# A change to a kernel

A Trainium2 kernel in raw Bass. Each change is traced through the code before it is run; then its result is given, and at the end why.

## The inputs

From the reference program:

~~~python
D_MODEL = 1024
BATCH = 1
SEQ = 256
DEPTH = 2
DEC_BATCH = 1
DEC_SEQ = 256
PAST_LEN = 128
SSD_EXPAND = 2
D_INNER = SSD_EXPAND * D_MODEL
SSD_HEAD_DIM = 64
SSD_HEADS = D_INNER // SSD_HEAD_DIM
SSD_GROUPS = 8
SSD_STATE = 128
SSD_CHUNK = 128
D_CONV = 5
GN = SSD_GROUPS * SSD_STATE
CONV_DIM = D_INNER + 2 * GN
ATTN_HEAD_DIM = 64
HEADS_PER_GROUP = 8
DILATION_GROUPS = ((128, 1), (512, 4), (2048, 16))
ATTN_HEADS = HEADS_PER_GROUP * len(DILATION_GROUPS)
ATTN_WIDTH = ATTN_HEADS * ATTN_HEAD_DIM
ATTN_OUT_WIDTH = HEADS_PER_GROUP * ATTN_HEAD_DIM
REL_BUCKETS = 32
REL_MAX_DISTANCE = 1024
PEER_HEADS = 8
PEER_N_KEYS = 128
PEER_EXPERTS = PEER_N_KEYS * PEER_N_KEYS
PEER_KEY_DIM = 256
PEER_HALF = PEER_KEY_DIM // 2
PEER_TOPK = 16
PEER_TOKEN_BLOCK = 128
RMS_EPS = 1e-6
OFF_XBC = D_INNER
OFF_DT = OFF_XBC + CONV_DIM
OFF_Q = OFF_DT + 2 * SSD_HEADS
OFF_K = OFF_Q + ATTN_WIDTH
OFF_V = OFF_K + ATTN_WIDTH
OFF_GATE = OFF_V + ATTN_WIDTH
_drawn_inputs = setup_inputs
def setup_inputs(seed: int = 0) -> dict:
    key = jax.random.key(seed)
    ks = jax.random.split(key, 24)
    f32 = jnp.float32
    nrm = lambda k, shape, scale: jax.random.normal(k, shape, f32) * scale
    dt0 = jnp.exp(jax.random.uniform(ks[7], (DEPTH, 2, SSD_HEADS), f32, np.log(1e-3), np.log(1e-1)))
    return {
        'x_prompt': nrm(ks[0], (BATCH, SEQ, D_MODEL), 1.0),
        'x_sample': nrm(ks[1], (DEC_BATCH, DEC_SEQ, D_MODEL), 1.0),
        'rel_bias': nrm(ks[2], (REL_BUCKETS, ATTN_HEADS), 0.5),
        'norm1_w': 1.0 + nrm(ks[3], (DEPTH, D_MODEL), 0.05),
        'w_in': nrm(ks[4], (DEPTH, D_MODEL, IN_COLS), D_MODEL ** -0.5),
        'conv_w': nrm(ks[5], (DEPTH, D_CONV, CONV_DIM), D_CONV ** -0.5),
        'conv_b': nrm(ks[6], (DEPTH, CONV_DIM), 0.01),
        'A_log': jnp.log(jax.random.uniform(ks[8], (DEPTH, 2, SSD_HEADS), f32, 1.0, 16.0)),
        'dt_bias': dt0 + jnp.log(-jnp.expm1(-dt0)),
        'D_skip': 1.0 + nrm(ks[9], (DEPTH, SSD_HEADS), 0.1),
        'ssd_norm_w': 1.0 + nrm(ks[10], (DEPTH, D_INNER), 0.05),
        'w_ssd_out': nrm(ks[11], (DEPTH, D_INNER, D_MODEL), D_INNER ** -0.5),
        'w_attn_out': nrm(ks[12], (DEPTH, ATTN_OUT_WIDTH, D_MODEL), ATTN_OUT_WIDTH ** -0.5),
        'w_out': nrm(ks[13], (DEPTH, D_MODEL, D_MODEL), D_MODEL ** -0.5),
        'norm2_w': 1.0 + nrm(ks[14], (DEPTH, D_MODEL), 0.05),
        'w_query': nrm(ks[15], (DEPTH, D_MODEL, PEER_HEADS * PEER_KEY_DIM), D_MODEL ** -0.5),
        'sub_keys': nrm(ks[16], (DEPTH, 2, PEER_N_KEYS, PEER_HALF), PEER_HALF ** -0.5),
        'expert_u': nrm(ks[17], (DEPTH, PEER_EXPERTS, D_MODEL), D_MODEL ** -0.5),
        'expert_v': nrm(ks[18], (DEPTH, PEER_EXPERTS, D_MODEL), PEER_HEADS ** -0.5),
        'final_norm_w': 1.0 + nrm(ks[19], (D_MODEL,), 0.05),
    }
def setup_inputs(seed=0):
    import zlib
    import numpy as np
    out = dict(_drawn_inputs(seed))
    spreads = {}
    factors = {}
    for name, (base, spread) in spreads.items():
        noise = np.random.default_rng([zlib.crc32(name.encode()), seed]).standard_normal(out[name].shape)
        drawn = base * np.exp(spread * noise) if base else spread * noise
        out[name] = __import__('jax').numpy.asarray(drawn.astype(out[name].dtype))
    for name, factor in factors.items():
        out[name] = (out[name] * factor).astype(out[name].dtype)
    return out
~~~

Directions for this task: The listing above has to be written out again in full, exactly as shown.

Problem solution:
# A change to a kernel

A Trainium2 kernel in raw Bass. Each change is traced through the code before it is run; then its result is given, and at the end why.

## The inputs

From the reference program:

~~~python
D_MODEL = 1024
BATCH = 1
SEQ = 256
DEPTH = 2
DEC_BATCH = 1
DEC_SEQ = 256
PAST_LEN = 128
SSD_EXPAND = 2
D_INNER = SSD_EXPAND * D_MODEL
SSD_HEAD_DIM = 64
SSD_HEADS = D_INNER // SSD_HEAD_DIM
SSD_GROUPS = 8
SSD_STATE = 128
SSD_CHUNK = 128
D_CONV = 5
GN = SSD_GROUPS * SSD_STATE
CONV_DIM = D_INNER + 2 * GN
ATTN_HEAD_DIM = 64
HEADS_PER_GROUP = 8
DILATION_GROUPS = ((128, 1), (512, 4), (2048, 16))
ATTN_HEADS = HEADS_PER_GROUP * len(DILATION_GROUPS)
ATTN_WIDTH = ATTN_HEADS * ATTN_HEAD_DIM
ATTN_OUT_WIDTH = HEADS_PER_GROUP * ATTN_HEAD_DIM
REL_BUCKETS = 32
REL_MAX_DISTANCE = 1024
PEER_HEADS = 8
PEER_N_KEYS = 128
PEER_EXPERTS = PEER_N_KEYS * PEER_N_KEYS
PEER_KEY_DIM = 256
PEER_HALF = PEER_KEY_DIM // 2
PEER_TOPK = 16
PEER_TOKEN_BLOCK = 128
RMS_EPS = 1e-6
OFF_XBC = D_INNER
OFF_DT = OFF_XBC + CONV_DIM
OFF_Q = OFF_DT + 2 * SSD_HEADS
OFF_K = OFF_Q + ATTN_WIDTH
OFF_V = OFF_K + ATTN_WIDTH
OFF_GATE = OFF_V + ATTN_WIDTH
_drawn_inputs = setup_inputs
def setup_inputs(seed: int = 0) -> dict:
    key = jax.random.key(seed)
    ks = jax.random.split(key, 24)
    f32 = jnp.float32
    nrm = lambda k, shape, scale: jax.random.normal(k, shape, f32) * scale
    dt0 = jnp.exp(jax.random.uniform(ks[7], (DEPTH, 2, SSD_HEADS), f32, np.log(1e-3), np.log(1e-1)))
    return {
        'x_prompt': nrm(ks[0], (BATCH, SEQ, D_MODEL), 1.0),
        'x_sample': nrm(ks[1], (DEC_BATCH, DEC_SEQ, D_MODEL), 1.0),
        'rel_bias': nrm(ks[2], (REL_BUCKETS, ATTN_HEADS), 0.5),
        'norm1_w': 1.0 + nrm(ks[3], (DEPTH, D_MODEL), 0.05),
        'w_in': nrm(ks[4], (DEPTH, D_MODEL, IN_COLS), D_MODEL ** -0.5),
        'conv_w': nrm(ks[5], (DEPTH, D_CONV, CONV_DIM), D_CONV ** -0.5),
        'conv_b': nrm(ks[6], (DEPTH, CONV_DIM), 0.01),
        'A_log': jnp.log(jax.random.uniform(ks[8], (DEPTH, 2, SSD_HEADS), f32, 1.0, 16.0)),
        'dt_bias': dt0 + jnp.log(-jnp.expm1(-dt0)),
        'D_skip': 1.0 + nrm(ks[9], (DEPTH, SSD_HEADS), 0.1),
        'ssd_norm_w': 1.0 + nrm(ks[10], (DEPTH, D_INNER), 0.05),
        'w_ssd_out': nrm(ks[11], (DEPTH, D_INNER, D_MODEL), D_INNER ** -0.5),
        'w_attn_out': nrm(ks[12], (DEPTH, ATTN_OUT_WIDTH, D_MODEL), ATTN_OUT_WIDTH ** -0.5),
        'w_out': nrm(ks[13], (DEPTH, D_MODEL, D_MODEL), D_MODEL ** -0.5),
        'norm2_w': 1.0 + nrm(ks[14], (DEPTH, D_MODEL), 0.05),
        'w_query': nrm(ks[15], (DEPTH, D_MODEL, PEER_HEADS * PEER_KEY_DIM), D_MODEL ** -0.5),
        'sub_keys': nrm(ks[16], (DEPTH, 2, PEER_N_KEYS, PEER_HALF), PEER_HALF ** -0.5),
        'expert_u': nrm(ks[17], (DEPTH, PEER_EXPERTS, D_MODEL), D_MODEL ** -0.5),
        'expert_v': nrm(ks[18], (DEPTH, PEER_EXPERTS, D_MODEL), PEER_HEADS ** -0.5),
        'final_norm_w': 1.0 + nrm(ks[19], (D_MODEL,), 0.05),
    }
def setup_inputs(seed=0):
    import zlib
    import numpy as np
    out = dict(_drawn_inputs(seed))
    spreads = {}
    factors = {}
    for name, (base, spread) in spreads.items():
        noise = np.random.default_rng([zlib.crc32(name.encode()), seed]).standard_normal(out[name].shape)
        drawn = base * np.exp(spread * noise) if base else spread * noise
        out[name] = __import__('jax').numpy.asarray(drawn.astype(out[name].dtype))
    for name, factor in factors.items():
        out[name] = (out[name] * factor).astype(out[name].dtype)
    return out
~~~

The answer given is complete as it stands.